▸ **Description of the task**
Show every line of the material that follows in which the word "split" occurs.

#### Extracted data ####

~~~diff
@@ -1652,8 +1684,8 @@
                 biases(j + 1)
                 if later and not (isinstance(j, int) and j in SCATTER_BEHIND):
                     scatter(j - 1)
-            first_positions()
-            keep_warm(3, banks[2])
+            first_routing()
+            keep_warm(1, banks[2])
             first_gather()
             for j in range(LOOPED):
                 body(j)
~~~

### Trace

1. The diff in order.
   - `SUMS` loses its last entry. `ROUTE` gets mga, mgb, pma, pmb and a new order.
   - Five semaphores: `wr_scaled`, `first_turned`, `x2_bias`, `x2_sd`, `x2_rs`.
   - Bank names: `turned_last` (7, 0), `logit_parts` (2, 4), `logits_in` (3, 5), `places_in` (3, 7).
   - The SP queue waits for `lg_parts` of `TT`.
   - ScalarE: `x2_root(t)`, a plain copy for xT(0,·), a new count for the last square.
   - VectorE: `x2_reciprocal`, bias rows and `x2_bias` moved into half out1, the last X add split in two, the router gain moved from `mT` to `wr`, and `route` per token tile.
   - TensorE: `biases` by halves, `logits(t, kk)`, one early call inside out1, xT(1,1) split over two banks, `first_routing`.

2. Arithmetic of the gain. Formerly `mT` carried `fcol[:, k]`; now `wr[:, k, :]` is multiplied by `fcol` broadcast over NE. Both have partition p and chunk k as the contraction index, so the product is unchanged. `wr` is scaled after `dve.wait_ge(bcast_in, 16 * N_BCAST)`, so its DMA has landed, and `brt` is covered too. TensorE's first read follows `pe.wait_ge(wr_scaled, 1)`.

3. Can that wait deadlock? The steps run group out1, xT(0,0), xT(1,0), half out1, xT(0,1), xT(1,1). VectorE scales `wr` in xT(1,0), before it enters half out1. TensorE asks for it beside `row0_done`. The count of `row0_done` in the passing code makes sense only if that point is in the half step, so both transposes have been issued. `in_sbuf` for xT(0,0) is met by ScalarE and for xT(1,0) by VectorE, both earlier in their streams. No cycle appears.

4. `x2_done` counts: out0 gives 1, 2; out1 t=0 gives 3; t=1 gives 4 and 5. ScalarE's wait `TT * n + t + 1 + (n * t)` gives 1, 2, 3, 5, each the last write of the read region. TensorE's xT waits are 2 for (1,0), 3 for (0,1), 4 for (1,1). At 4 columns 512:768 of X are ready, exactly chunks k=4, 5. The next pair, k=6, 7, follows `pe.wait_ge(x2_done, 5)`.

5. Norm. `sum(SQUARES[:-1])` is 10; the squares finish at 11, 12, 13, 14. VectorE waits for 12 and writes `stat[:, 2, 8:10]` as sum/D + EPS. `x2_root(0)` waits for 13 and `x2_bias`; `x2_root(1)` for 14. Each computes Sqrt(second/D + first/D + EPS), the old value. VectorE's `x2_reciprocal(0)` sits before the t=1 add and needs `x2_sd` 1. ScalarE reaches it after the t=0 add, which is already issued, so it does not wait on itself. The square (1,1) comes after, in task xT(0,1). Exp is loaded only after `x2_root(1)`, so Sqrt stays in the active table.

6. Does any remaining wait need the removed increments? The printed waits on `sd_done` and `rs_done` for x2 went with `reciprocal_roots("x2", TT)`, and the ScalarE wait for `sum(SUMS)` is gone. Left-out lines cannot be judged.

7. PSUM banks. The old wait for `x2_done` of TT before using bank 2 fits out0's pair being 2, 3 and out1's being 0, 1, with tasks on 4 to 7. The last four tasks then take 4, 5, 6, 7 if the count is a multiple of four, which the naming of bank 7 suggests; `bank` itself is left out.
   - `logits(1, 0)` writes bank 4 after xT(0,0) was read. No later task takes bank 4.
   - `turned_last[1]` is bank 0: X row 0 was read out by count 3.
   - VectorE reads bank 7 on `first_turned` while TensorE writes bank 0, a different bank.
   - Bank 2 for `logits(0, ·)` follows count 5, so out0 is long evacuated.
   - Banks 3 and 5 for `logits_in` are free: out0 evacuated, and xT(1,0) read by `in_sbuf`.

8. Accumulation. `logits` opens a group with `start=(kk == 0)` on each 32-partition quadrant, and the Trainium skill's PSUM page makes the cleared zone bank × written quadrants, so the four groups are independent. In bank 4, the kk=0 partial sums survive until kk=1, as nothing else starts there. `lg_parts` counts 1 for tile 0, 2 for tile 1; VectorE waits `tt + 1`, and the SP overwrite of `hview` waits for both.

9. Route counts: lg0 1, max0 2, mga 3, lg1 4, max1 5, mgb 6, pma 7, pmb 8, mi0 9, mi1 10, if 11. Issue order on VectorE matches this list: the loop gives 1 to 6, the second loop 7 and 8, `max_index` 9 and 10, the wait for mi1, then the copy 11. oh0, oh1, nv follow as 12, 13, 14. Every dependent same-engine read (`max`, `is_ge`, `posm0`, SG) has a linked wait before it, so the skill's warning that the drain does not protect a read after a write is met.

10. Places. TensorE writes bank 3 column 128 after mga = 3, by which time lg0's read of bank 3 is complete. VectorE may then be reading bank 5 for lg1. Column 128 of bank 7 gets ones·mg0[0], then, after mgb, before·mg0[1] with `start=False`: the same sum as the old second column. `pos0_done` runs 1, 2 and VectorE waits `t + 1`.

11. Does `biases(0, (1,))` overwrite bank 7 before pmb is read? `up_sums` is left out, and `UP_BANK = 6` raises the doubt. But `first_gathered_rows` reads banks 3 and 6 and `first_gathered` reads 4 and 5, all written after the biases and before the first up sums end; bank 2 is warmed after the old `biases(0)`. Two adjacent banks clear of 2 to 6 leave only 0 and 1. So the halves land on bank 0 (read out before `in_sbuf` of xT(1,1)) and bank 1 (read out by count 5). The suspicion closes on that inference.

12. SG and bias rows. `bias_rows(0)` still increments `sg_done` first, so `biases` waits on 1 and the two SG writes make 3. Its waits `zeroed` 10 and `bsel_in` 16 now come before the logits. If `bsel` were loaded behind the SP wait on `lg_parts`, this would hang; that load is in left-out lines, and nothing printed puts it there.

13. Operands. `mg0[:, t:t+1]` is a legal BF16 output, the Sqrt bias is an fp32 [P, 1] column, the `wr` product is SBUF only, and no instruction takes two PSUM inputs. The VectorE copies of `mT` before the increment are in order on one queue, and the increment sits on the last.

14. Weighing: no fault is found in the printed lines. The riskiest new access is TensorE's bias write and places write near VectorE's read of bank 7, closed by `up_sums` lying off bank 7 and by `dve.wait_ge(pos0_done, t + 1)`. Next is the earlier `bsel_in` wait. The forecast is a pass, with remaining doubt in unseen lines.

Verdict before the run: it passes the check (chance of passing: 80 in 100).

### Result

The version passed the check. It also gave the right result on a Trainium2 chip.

####

▸ **Task response**
   - VectorE: `x2_reciprocal`, bias rows and `x2_bias` moved into half out1, the last X add split in two, the router gain moved from `mT` to `wr`, and `route` per token tile.
   - TensorE: `biases` by halves, `logits(t, kk)`, one early call inside out1, xT(1,1) split over two banks, `first_routing`.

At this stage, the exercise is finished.